----- Provided records -----

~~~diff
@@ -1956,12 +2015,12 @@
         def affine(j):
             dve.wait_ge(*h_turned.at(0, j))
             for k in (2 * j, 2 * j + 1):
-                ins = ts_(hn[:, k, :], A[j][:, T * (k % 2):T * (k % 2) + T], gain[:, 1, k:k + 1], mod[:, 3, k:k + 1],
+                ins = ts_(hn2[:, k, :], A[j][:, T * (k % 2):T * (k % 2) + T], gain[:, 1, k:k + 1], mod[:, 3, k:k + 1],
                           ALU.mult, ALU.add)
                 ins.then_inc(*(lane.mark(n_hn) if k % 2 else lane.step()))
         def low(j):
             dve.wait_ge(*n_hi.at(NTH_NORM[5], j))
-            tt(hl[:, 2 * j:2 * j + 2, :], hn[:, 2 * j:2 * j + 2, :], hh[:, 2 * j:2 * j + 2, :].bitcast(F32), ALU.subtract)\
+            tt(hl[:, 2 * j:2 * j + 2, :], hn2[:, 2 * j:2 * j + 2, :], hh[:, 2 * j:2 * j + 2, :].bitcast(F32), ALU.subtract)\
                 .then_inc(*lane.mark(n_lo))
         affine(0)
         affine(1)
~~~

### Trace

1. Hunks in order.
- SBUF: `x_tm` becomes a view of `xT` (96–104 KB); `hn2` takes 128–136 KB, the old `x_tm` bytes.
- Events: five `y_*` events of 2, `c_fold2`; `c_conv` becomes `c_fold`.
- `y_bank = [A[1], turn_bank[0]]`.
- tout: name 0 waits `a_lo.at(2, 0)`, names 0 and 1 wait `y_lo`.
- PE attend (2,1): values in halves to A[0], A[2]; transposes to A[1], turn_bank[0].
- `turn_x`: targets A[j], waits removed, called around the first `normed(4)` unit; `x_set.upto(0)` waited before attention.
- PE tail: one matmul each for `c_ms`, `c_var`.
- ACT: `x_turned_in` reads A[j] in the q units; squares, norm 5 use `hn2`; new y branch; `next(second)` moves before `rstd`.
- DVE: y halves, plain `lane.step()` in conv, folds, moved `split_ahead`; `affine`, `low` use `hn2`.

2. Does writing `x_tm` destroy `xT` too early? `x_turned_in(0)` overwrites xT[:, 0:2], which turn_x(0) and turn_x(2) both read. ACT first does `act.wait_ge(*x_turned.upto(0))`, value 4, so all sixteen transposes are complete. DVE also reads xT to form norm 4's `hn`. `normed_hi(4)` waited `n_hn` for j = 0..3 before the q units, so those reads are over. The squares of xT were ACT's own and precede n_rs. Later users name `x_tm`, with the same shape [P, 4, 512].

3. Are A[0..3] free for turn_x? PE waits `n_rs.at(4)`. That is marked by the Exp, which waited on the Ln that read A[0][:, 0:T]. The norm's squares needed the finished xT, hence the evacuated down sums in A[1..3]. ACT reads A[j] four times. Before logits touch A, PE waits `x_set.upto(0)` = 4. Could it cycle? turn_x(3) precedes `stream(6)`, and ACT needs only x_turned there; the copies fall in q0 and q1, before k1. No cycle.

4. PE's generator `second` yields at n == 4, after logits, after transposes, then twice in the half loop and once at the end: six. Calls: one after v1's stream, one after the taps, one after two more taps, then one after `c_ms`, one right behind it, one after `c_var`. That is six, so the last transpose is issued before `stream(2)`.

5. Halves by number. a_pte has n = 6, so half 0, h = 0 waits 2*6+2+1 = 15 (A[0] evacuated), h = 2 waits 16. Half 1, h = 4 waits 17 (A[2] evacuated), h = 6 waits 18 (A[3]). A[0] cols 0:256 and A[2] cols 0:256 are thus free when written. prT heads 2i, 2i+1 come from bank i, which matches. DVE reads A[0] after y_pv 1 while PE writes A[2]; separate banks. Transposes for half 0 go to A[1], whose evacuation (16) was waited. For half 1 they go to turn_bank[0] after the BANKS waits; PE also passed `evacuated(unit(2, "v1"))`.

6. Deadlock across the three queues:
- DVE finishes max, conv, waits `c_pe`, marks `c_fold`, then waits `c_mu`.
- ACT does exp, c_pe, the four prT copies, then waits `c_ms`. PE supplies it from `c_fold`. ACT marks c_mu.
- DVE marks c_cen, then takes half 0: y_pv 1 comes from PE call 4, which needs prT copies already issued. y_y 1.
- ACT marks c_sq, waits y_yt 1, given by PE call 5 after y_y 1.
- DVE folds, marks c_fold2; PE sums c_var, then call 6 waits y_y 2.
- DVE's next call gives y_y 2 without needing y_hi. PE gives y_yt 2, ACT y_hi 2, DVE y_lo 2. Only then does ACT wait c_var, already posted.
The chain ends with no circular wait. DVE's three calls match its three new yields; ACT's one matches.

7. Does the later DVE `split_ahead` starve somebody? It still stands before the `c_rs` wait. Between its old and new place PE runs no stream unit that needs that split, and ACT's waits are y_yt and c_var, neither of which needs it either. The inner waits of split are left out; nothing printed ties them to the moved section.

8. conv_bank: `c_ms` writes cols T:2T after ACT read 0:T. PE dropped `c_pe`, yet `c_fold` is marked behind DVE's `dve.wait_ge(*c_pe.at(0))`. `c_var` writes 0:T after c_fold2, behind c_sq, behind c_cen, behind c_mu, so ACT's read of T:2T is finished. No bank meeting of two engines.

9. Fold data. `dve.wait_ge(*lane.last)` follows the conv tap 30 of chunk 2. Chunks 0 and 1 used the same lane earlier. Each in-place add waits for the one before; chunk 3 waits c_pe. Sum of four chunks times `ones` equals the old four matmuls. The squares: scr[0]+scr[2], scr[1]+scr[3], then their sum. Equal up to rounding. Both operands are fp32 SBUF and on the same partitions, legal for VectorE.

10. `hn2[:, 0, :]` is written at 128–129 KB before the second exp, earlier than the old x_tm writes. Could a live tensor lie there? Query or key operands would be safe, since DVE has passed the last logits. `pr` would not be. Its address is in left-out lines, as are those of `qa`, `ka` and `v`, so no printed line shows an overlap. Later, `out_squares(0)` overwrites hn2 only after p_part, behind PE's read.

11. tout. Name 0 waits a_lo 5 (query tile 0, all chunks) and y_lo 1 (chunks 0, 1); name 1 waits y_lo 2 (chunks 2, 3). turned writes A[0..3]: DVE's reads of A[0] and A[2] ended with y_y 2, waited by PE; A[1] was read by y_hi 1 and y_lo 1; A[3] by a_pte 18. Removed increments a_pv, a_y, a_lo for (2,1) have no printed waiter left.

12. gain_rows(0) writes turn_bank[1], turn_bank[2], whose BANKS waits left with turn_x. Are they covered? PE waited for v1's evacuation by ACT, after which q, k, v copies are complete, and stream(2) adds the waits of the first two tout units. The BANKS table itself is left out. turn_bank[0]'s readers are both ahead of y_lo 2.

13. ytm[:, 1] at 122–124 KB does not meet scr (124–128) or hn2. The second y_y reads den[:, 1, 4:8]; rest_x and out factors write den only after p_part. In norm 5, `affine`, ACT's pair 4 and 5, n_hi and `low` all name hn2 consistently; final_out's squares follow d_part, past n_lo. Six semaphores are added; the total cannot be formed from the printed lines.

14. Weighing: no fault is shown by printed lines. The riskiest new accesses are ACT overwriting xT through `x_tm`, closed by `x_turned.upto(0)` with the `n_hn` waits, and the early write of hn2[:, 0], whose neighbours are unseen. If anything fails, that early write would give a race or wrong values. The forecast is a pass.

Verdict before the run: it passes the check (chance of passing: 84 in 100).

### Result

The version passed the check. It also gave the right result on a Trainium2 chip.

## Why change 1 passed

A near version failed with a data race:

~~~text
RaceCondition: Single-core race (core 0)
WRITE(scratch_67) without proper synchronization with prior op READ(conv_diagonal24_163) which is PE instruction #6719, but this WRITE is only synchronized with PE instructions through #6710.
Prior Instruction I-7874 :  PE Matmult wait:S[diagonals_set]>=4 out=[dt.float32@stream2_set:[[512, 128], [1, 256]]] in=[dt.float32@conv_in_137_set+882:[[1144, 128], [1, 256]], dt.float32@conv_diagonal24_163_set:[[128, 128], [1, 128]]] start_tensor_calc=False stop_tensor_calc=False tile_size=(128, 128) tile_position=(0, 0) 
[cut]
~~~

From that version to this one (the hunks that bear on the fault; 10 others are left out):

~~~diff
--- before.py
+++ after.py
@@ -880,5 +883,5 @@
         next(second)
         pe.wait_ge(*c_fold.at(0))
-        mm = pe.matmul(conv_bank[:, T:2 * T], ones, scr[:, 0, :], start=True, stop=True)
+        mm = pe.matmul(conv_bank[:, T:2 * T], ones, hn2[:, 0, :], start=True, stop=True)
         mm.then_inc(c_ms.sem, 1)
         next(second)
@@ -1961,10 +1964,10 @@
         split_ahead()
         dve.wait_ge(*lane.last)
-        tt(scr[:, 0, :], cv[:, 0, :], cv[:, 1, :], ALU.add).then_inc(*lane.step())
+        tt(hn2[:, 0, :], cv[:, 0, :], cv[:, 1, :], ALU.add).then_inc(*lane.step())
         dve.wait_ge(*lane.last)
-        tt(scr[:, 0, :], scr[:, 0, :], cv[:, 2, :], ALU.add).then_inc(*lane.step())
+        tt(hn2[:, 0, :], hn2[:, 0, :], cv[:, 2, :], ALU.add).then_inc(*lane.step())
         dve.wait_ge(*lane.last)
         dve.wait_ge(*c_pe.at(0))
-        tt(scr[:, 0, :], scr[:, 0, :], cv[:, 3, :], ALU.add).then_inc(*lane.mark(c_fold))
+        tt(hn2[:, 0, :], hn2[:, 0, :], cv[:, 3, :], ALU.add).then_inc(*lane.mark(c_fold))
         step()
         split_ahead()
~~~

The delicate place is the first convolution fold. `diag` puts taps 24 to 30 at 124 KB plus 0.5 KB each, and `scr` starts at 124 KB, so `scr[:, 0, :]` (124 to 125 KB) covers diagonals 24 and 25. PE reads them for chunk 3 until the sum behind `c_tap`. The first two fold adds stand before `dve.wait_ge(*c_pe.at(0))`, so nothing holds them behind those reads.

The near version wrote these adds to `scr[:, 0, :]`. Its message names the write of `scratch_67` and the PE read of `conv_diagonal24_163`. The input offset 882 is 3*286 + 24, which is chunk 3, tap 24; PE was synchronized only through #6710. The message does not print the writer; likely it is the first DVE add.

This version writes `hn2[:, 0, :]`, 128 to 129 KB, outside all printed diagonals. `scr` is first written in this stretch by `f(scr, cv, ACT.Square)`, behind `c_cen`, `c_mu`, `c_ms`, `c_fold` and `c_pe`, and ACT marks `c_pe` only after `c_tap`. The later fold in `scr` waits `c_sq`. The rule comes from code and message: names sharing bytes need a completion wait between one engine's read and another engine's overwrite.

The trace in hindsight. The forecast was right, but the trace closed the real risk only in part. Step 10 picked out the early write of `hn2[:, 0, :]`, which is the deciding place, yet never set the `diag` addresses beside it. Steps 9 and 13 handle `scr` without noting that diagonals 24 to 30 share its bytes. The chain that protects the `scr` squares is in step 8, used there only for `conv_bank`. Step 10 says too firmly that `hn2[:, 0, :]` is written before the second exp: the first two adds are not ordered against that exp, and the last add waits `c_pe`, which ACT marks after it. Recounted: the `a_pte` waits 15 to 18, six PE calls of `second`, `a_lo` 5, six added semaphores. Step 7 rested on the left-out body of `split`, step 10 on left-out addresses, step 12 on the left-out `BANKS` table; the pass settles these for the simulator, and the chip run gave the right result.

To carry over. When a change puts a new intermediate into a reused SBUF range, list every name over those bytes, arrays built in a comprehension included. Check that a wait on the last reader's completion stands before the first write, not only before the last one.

-----

*Your assignment:* Only a number is expected: how many lines of the data include the string "already".

*Written solution:* 2